(Material for this task)
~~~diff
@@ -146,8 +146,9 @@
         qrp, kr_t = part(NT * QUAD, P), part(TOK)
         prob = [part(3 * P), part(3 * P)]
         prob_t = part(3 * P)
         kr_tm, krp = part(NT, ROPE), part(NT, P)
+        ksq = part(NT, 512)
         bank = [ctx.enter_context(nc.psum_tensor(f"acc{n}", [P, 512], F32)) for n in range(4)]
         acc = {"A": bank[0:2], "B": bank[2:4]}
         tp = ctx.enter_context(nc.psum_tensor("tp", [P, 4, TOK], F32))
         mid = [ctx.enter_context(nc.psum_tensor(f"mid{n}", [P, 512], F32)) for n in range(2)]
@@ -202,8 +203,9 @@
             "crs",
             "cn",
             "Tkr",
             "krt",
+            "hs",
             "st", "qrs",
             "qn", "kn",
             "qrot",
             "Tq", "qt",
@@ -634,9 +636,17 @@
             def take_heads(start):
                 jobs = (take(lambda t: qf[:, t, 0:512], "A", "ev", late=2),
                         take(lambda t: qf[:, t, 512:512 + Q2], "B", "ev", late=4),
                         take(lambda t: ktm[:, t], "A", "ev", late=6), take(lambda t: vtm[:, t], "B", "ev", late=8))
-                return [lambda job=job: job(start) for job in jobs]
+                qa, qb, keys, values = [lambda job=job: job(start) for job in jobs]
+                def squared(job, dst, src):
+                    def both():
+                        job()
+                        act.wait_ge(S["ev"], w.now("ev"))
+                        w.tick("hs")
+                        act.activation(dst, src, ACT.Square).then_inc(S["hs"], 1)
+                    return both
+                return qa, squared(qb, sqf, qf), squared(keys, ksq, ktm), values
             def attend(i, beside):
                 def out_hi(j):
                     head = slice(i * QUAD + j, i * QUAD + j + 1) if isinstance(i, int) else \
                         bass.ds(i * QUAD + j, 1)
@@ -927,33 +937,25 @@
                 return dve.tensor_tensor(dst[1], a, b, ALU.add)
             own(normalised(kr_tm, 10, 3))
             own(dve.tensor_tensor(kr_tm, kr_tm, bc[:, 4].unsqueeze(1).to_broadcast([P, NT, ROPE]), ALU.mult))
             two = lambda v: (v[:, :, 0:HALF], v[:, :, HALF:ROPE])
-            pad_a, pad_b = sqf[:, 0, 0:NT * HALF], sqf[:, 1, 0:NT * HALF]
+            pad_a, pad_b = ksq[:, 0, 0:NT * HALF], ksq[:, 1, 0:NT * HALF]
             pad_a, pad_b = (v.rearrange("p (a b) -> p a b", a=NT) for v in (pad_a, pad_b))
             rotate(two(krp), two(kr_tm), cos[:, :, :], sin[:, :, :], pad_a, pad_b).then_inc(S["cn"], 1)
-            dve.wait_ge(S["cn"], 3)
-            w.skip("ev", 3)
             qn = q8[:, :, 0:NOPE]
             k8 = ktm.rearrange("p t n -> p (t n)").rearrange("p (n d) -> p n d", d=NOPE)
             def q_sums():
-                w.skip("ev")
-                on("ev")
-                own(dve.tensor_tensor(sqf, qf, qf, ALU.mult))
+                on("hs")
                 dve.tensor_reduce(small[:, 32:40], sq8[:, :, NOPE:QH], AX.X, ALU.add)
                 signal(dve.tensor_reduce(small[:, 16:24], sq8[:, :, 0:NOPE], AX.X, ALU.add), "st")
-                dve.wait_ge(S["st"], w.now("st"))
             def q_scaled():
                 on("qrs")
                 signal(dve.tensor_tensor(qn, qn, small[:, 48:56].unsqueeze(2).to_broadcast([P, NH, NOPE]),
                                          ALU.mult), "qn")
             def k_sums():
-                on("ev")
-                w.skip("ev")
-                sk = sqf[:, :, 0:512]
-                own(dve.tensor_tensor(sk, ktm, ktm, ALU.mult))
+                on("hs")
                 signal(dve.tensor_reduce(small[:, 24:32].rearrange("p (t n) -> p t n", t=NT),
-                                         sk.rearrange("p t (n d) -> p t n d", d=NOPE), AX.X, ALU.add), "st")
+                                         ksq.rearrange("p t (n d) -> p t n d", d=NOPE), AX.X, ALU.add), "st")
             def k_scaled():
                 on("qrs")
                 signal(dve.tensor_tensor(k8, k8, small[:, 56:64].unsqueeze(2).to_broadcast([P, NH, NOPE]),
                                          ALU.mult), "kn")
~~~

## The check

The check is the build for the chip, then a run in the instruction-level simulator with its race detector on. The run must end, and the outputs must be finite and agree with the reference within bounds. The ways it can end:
(End Material for this task)
▶ Task: In the lines above, locate the string "values". Copy every line where it occurs.

▶ Solved problem:
+                qa, qb, keys, values = [lambda job=job: job(start) for job in jobs]
+                return qa, squared(qb, sqf, qf), squared(keys, ksq, ktm), values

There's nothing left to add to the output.